[Records from a data collection]
****

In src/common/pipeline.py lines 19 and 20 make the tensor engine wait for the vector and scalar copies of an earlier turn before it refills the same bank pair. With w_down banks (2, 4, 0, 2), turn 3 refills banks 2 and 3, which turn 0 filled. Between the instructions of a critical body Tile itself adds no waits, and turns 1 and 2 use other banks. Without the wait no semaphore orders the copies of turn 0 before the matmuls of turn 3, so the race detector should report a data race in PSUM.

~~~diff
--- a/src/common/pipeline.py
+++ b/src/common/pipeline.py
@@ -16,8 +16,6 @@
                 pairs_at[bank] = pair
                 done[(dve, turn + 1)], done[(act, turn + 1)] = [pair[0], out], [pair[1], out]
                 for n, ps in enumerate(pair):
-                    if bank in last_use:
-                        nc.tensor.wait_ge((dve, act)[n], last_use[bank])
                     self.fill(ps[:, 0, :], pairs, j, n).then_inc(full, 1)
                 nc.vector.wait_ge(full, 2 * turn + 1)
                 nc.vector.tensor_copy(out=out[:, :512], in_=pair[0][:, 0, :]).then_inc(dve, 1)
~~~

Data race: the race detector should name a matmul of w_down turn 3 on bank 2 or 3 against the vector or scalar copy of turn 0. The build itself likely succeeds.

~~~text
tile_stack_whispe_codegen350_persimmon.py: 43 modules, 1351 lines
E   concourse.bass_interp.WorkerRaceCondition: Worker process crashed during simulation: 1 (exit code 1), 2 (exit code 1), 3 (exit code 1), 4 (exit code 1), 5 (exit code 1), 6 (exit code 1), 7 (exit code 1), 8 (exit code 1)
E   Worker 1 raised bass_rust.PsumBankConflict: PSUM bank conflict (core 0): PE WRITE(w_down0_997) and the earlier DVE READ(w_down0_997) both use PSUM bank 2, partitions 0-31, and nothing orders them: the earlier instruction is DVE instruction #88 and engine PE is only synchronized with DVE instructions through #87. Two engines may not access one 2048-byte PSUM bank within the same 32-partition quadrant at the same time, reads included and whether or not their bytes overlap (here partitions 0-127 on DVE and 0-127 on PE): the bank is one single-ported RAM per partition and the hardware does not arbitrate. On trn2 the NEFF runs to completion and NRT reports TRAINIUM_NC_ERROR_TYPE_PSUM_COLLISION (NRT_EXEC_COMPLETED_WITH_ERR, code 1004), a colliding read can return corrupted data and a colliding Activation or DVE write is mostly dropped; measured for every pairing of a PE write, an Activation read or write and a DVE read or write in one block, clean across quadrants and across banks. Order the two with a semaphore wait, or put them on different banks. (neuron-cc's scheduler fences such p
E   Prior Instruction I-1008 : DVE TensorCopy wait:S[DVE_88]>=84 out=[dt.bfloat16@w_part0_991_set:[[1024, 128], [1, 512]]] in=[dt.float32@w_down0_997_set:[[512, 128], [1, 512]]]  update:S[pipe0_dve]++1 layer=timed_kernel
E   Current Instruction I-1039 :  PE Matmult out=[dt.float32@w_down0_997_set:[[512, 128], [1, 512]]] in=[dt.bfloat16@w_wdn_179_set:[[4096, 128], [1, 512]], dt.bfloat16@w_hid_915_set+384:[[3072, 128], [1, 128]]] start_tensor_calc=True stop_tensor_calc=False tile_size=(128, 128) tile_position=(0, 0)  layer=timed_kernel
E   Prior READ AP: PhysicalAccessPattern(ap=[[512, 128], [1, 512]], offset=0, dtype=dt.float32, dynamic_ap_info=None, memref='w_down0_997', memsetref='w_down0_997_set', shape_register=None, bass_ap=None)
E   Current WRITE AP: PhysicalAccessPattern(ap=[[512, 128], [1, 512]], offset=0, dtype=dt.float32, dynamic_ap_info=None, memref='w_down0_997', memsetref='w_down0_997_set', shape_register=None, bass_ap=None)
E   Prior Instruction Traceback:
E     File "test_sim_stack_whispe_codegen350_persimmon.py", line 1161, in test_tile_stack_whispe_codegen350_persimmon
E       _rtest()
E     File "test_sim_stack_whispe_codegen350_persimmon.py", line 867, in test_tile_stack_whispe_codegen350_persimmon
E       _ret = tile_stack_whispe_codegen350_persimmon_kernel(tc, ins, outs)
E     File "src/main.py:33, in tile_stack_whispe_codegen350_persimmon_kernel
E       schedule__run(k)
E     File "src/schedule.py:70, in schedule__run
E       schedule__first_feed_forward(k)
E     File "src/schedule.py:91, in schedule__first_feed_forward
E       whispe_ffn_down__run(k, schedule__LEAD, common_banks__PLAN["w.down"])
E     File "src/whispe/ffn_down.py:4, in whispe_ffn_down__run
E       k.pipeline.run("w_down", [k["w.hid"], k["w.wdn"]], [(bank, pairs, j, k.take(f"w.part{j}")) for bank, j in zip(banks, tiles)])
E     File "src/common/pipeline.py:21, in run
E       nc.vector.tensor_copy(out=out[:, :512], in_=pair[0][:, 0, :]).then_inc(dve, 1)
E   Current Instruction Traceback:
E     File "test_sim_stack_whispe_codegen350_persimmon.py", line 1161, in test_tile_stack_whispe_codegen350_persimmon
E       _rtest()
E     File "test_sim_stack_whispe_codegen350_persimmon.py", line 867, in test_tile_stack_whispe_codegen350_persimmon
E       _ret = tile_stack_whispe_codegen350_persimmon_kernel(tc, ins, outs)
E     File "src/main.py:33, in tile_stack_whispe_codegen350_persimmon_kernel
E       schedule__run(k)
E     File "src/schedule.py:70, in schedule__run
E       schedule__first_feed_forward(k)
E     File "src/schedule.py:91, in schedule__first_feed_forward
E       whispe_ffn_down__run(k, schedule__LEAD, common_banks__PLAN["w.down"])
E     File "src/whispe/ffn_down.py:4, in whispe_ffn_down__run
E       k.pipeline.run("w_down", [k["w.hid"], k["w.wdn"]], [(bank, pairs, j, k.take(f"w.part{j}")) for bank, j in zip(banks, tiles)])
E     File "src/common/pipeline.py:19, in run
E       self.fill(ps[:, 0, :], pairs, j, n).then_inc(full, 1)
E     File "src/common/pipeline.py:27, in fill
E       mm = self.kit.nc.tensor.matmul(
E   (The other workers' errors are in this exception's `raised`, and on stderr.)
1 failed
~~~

****

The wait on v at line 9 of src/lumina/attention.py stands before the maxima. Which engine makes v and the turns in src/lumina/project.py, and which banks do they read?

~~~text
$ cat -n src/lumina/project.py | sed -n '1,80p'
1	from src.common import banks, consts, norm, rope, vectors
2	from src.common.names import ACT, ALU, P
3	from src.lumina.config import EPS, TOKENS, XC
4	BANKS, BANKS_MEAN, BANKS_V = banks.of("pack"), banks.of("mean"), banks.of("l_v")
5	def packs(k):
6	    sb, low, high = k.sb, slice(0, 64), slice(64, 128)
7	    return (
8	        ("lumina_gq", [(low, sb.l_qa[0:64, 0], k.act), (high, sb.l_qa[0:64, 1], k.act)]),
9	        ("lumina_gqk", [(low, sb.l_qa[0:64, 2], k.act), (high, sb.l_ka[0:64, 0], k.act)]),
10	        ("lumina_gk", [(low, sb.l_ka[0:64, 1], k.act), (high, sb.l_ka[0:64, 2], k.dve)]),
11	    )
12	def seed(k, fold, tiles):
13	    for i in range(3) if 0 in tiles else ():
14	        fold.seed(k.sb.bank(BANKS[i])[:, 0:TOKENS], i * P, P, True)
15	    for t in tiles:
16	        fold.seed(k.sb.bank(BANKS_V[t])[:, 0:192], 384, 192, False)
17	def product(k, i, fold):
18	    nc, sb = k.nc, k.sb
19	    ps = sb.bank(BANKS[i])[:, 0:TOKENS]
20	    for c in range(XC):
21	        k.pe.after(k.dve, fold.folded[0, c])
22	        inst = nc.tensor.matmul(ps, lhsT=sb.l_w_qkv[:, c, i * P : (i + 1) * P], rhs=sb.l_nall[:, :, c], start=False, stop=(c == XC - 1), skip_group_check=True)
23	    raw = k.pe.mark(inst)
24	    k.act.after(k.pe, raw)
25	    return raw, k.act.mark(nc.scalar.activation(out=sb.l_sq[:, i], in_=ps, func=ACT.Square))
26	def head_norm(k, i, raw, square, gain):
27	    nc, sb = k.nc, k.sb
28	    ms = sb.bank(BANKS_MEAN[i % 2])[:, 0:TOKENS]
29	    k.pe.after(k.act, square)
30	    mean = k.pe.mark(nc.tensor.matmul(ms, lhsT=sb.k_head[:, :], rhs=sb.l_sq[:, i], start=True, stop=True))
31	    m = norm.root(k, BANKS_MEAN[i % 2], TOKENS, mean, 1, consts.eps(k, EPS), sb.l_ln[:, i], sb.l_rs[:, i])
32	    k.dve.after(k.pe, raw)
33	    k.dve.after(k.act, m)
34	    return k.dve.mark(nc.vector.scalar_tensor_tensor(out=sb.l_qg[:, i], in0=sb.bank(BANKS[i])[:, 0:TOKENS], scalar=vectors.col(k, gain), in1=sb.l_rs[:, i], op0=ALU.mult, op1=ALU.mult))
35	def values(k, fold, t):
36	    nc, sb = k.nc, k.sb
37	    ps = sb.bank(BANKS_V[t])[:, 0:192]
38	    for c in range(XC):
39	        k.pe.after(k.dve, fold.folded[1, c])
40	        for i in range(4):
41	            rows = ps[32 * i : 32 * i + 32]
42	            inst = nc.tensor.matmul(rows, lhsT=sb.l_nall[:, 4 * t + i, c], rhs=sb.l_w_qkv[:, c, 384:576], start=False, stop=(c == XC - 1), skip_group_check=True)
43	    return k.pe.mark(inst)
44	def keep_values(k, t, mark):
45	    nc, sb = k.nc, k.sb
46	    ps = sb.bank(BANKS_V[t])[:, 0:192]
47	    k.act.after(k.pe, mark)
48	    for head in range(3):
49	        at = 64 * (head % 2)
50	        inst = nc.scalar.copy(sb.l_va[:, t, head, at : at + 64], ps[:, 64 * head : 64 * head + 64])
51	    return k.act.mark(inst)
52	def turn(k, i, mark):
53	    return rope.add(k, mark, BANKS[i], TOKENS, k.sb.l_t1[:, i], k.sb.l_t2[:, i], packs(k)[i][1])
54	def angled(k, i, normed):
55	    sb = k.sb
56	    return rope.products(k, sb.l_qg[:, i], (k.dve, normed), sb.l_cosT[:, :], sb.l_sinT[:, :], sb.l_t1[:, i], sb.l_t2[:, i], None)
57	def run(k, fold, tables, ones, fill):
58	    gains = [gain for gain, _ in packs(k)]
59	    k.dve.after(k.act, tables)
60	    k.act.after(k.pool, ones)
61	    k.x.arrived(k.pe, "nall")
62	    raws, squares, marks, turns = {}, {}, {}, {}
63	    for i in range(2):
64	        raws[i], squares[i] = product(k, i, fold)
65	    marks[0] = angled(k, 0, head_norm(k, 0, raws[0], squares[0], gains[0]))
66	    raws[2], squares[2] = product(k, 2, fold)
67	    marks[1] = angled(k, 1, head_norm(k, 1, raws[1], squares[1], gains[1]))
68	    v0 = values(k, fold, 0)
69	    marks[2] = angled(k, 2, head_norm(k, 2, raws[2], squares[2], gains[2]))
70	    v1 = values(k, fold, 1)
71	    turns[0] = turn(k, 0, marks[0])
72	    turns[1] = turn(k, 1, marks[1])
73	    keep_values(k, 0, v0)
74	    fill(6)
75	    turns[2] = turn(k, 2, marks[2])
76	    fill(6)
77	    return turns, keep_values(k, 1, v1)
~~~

****

### PROBLEM TO SOLVE
Could you return exactly the lines above from the line with "sb.bank(BANKS_MEAN[i % 2])[:, 0:TOKENS]" to the line with "32 * i + 32]", both included, and nothing else?

### EXERCISE ANSWER
28	    ms = sb.bank(BANKS_MEAN[i % 2])[:, 0:TOKENS]
29	    k.pe.after(k.act, square)
30	    mean = k.pe.mark(nc.tensor.matmul(ms, lhsT=sb.k_head[:, :], rhs=sb.l_sq[:, i], start=True, stop=True))
31	    m = norm.root(k, BANKS_MEAN[i % 2], TOKENS, mean, 1, consts.eps(k, EPS), sb.l_ln[:, i], sb.l_rs[:, i])
32	    k.dve.after(k.pe, raw)
33	    k.dve.after(k.act, m)
34	    return k.dve.mark(nc.vector.scalar_tensor_tensor(out=sb.l_qg[:, i], in0=sb.bank(BANKS[i])[:, 0:TOKENS], scalar=vectors.col(k, gain), in1=sb.l_rs[:, i], op0=ALU.mult, op1=ALU.mult))
35	def values(k, fold, t):
36	    nc, sb = k.nc, k.sb
37	    ps = sb.bank(BANKS_V[t])[:, 0:192]
38	    for c in range(XC):
39	        k.pe.after(k.dve, fold.folded[1, c])
40	        for i in range(4):
41	            rows = ps[32 * i : 32 * i + 32]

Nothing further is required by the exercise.